▶ YOUR OBJECTIVE:
Pull from the data below each line where the word "bitcast" occurs, and copy it.
__________________________________________________
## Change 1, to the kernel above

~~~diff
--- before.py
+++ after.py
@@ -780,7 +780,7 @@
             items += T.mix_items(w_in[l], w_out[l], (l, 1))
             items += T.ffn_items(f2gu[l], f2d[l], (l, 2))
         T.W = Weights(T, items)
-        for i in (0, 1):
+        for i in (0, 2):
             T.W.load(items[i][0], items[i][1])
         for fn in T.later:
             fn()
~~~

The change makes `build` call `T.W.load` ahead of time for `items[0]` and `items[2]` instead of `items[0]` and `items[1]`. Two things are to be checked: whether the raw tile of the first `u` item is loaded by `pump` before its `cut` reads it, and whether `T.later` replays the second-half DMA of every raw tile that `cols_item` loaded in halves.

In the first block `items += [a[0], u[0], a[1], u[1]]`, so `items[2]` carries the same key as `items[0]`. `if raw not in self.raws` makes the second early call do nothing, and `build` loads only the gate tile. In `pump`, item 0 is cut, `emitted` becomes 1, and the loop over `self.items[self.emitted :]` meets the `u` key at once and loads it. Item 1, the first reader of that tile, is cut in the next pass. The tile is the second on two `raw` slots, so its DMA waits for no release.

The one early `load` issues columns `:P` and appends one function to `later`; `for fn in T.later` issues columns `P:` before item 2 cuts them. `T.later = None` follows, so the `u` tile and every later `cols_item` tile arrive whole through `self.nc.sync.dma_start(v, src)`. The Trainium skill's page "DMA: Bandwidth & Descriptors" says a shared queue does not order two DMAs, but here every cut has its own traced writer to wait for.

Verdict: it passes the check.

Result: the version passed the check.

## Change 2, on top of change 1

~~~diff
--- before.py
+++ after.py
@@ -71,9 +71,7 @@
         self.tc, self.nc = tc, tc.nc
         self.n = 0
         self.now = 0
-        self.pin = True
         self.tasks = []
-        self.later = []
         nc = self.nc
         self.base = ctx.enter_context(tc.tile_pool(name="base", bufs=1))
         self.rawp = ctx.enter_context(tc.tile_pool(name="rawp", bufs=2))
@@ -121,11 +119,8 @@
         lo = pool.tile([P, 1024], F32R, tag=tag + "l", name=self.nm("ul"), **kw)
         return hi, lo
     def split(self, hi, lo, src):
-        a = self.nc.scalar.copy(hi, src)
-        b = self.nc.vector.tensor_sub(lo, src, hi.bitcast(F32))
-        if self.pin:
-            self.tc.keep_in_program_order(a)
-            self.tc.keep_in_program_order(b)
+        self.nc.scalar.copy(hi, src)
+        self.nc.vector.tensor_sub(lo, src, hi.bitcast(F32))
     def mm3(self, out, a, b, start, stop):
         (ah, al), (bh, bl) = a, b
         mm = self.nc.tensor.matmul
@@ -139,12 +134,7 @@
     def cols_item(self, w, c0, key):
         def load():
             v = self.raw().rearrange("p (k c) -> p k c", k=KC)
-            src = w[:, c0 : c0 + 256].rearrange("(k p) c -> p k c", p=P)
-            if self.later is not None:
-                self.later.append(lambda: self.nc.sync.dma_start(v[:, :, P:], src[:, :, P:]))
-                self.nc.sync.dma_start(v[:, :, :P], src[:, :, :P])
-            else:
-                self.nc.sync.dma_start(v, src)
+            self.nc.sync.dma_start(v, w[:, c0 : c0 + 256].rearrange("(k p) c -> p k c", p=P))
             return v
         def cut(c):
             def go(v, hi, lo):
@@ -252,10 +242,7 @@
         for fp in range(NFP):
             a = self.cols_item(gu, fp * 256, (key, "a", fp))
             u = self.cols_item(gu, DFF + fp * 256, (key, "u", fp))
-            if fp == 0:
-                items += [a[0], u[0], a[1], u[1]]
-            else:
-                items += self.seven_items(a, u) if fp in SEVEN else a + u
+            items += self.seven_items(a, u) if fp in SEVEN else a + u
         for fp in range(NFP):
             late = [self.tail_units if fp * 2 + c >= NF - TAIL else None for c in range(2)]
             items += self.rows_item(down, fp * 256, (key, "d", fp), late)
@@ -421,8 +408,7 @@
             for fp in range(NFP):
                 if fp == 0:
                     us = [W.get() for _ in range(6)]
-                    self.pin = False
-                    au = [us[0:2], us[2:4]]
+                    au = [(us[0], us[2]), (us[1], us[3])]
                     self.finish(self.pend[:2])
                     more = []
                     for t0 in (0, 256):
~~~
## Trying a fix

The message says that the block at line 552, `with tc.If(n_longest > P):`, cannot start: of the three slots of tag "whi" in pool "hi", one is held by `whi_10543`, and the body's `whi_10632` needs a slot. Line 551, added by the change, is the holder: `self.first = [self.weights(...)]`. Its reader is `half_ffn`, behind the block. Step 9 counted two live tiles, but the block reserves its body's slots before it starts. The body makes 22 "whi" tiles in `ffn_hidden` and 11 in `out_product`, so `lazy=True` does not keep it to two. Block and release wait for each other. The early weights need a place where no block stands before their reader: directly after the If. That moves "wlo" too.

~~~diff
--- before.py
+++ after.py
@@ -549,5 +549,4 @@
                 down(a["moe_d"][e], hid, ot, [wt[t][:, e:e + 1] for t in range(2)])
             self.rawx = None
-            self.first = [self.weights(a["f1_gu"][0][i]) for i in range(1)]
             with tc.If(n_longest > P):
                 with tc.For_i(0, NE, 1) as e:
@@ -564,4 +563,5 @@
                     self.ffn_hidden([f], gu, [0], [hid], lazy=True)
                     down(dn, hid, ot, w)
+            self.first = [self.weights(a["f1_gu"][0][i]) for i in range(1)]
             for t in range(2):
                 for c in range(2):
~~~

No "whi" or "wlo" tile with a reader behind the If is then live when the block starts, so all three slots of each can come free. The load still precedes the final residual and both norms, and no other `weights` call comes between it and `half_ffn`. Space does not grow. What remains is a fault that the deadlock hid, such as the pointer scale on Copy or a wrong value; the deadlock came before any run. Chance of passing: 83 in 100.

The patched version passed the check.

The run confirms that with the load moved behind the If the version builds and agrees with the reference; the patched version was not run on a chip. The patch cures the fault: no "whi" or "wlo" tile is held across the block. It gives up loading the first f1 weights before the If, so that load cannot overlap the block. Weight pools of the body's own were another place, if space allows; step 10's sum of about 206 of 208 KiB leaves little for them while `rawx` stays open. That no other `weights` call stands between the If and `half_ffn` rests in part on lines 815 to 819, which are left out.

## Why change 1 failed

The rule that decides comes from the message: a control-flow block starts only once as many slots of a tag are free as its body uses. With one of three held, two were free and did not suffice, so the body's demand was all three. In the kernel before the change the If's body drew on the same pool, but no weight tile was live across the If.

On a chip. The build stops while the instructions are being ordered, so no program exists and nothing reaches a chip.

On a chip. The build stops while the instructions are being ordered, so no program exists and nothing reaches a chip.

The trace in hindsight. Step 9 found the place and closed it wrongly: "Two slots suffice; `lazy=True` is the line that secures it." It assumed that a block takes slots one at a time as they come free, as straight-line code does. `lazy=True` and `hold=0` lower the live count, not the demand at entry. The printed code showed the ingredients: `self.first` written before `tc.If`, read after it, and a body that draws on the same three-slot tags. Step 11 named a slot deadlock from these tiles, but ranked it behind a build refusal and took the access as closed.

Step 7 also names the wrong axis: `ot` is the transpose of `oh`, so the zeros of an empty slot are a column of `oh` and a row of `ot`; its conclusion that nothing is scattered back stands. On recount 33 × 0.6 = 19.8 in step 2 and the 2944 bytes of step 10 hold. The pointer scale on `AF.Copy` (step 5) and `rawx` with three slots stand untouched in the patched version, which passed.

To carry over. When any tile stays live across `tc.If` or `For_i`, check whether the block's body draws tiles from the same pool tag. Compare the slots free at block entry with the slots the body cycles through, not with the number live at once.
__________________________________________________
▶ EXERCISE OUTPUT:
-        b = self.nc.vector.tensor_sub(lo, src, hi.bitcast(F32))
+        self.nc.vector.tensor_sub(lo, src, hi.bitcast(F32))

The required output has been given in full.